### Task brief:
Among the entries, which lines carry the string "chance"? Copy every one.
◆ ◆ ◆ ◆ ◆ ◆ ◆
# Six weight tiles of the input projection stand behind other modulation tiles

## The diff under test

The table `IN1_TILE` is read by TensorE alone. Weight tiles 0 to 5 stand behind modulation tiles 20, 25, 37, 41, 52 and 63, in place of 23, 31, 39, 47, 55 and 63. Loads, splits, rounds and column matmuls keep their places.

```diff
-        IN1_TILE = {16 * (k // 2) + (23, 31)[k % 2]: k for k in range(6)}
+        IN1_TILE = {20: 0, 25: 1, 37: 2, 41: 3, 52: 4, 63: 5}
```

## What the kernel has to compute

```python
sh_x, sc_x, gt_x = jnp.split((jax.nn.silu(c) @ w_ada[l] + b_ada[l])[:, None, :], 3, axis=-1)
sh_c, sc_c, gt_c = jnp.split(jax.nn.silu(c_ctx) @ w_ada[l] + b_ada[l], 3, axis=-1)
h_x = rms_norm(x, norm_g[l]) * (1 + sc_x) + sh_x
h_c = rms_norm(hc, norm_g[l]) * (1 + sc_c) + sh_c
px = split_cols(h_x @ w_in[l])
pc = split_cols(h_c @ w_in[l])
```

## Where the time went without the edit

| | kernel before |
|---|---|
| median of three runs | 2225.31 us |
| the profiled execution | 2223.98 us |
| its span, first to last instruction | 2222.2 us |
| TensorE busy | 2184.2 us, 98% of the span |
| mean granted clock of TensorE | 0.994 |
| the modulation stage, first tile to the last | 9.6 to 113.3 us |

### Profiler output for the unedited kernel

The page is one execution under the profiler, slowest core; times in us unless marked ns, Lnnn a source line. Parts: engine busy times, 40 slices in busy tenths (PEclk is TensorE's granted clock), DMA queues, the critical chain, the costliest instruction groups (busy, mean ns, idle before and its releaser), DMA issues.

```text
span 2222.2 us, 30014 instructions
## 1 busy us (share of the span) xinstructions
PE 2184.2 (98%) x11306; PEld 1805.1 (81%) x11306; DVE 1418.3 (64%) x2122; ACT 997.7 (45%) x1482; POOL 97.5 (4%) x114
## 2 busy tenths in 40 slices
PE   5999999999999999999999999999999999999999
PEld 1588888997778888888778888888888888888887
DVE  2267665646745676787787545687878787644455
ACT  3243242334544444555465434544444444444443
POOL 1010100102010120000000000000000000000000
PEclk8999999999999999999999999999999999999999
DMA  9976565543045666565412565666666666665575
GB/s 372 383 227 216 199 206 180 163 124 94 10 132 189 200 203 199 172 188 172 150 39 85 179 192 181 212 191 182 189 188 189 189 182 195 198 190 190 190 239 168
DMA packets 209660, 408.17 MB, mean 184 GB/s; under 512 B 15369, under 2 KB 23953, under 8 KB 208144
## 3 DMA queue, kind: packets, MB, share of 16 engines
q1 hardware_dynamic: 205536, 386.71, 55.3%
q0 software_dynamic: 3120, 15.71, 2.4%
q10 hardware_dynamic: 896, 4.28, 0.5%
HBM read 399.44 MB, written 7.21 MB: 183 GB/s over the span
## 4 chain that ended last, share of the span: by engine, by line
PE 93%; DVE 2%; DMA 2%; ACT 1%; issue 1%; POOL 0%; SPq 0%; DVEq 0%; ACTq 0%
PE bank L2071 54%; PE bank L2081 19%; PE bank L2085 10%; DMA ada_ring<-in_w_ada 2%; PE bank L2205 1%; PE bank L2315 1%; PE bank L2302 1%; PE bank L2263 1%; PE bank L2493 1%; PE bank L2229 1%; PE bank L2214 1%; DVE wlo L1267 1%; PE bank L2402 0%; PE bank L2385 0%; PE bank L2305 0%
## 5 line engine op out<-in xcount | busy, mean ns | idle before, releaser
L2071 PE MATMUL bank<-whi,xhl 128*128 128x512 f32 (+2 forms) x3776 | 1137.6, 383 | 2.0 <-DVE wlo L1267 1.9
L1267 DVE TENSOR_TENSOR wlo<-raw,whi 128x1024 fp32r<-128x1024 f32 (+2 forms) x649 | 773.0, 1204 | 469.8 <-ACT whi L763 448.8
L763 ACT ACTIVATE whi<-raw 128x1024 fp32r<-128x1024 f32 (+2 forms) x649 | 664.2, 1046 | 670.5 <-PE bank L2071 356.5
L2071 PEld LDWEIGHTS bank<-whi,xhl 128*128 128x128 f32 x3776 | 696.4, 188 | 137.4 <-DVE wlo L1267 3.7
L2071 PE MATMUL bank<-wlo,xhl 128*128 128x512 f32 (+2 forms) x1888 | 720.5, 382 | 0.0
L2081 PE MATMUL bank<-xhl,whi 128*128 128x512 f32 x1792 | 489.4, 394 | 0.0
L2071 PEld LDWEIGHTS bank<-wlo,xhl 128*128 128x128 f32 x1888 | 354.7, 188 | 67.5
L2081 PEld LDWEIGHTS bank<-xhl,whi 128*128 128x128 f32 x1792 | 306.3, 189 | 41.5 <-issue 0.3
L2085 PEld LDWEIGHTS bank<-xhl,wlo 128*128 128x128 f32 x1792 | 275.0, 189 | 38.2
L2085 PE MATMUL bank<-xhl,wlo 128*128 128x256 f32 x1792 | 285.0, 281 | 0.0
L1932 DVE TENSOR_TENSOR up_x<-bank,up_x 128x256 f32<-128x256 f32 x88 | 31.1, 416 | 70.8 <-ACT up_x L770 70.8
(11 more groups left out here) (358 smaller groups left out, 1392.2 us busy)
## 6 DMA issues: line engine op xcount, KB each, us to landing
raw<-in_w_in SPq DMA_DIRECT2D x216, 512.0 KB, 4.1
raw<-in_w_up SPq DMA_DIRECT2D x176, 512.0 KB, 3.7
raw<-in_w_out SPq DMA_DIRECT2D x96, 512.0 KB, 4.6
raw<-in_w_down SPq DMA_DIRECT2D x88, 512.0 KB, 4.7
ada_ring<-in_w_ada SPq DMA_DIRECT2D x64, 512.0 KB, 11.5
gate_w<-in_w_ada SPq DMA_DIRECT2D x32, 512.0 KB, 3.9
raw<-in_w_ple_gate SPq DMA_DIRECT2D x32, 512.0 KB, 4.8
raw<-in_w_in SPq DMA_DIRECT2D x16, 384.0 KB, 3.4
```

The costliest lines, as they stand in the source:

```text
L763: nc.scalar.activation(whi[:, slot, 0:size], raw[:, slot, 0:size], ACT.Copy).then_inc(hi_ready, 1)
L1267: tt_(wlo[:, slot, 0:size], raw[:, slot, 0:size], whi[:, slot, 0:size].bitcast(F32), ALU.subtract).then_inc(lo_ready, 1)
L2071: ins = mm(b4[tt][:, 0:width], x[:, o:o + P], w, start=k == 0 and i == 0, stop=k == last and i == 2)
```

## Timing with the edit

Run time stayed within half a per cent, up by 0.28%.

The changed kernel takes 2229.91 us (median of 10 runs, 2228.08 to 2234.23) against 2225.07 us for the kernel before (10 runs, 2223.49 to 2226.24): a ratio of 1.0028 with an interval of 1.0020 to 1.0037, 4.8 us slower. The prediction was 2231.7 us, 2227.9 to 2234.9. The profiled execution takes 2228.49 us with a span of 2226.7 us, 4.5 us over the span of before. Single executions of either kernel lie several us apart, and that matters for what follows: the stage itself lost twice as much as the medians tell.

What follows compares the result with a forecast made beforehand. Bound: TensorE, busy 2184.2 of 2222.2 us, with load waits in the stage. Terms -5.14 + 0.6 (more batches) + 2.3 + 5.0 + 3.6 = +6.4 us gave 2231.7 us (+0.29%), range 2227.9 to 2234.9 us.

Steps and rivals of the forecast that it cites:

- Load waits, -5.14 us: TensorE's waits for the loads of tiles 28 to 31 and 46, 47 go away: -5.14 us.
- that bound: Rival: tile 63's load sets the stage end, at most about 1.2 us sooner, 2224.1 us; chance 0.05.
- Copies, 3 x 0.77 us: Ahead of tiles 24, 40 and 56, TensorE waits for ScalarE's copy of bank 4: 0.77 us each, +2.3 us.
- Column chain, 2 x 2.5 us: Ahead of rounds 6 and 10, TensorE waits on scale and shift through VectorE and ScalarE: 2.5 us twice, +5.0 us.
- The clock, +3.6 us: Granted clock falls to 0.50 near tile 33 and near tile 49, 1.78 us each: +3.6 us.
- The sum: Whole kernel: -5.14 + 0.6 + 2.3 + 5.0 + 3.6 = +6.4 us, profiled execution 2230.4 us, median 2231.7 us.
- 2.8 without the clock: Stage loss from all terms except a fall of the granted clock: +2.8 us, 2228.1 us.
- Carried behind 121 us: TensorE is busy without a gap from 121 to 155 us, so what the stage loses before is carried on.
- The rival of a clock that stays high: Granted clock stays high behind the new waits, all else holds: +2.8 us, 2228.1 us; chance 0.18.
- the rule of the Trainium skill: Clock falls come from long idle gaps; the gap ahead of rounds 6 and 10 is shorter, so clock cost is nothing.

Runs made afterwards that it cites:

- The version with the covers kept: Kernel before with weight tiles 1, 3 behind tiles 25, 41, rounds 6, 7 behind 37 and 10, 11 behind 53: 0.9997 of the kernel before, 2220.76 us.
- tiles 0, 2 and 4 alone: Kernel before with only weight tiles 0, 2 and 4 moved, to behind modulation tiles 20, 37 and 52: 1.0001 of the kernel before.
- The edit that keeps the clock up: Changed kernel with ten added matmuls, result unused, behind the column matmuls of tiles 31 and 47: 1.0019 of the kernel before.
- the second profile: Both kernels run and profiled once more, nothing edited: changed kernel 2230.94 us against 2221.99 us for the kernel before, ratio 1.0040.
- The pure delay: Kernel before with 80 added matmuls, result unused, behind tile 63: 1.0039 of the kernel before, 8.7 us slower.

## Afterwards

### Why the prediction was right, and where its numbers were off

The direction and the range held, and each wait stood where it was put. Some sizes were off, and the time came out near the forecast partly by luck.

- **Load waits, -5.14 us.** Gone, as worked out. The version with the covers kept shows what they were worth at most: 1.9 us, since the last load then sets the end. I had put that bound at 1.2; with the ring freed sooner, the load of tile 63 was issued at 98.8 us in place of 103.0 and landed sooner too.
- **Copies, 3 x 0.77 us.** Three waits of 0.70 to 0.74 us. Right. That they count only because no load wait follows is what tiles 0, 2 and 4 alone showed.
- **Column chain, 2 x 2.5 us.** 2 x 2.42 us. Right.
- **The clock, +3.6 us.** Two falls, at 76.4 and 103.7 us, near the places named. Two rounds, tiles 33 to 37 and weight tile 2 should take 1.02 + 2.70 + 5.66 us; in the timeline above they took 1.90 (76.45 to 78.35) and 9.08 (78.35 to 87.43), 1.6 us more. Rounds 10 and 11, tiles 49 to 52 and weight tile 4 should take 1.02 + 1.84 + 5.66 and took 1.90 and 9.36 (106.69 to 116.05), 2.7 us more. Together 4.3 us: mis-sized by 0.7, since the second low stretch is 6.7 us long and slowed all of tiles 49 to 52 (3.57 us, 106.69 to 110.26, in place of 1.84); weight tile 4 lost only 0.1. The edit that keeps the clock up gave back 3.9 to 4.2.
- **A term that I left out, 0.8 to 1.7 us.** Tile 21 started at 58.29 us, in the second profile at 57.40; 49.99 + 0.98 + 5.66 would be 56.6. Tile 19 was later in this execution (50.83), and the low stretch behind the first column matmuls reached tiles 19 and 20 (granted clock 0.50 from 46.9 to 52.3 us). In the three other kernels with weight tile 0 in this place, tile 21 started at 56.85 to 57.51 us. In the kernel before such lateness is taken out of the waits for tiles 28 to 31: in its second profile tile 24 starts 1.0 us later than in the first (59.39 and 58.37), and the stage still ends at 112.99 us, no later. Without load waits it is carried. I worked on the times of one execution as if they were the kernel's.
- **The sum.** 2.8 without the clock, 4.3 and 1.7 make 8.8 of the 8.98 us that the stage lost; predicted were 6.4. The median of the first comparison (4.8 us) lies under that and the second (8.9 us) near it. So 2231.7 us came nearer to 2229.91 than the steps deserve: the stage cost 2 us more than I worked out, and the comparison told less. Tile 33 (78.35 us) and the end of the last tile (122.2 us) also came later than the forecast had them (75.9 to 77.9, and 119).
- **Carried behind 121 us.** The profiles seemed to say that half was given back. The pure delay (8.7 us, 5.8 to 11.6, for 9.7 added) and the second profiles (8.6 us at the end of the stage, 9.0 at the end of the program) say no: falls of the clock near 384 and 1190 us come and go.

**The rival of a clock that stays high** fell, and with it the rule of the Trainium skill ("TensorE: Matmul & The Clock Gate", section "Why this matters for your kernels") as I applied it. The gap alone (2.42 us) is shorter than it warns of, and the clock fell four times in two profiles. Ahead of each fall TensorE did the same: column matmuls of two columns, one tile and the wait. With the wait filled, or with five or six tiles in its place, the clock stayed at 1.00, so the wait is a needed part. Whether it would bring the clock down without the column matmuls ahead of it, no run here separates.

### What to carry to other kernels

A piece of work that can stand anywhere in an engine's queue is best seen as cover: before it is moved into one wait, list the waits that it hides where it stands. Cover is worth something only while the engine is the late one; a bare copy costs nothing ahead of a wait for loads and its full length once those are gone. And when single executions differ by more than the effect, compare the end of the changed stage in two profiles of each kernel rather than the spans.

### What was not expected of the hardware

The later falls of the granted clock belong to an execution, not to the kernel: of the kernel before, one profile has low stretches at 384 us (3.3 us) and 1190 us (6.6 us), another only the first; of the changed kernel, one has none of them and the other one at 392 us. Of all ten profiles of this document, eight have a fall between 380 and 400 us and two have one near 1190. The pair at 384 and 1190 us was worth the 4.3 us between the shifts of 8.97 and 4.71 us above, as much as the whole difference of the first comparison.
◆ ◆ ◆ ◆ ◆ ◆ ◆
### Response for this exercise:
- that bound: Rival: tile 63's load sets the stage end, at most about 1.2 us sooner, 2224.1 us; chance 0.05.
- The rival of a clock that stays high: Granted clock stays high behind the new waits, all else holds: +2.8 us, 2228.1 us; chance 0.18.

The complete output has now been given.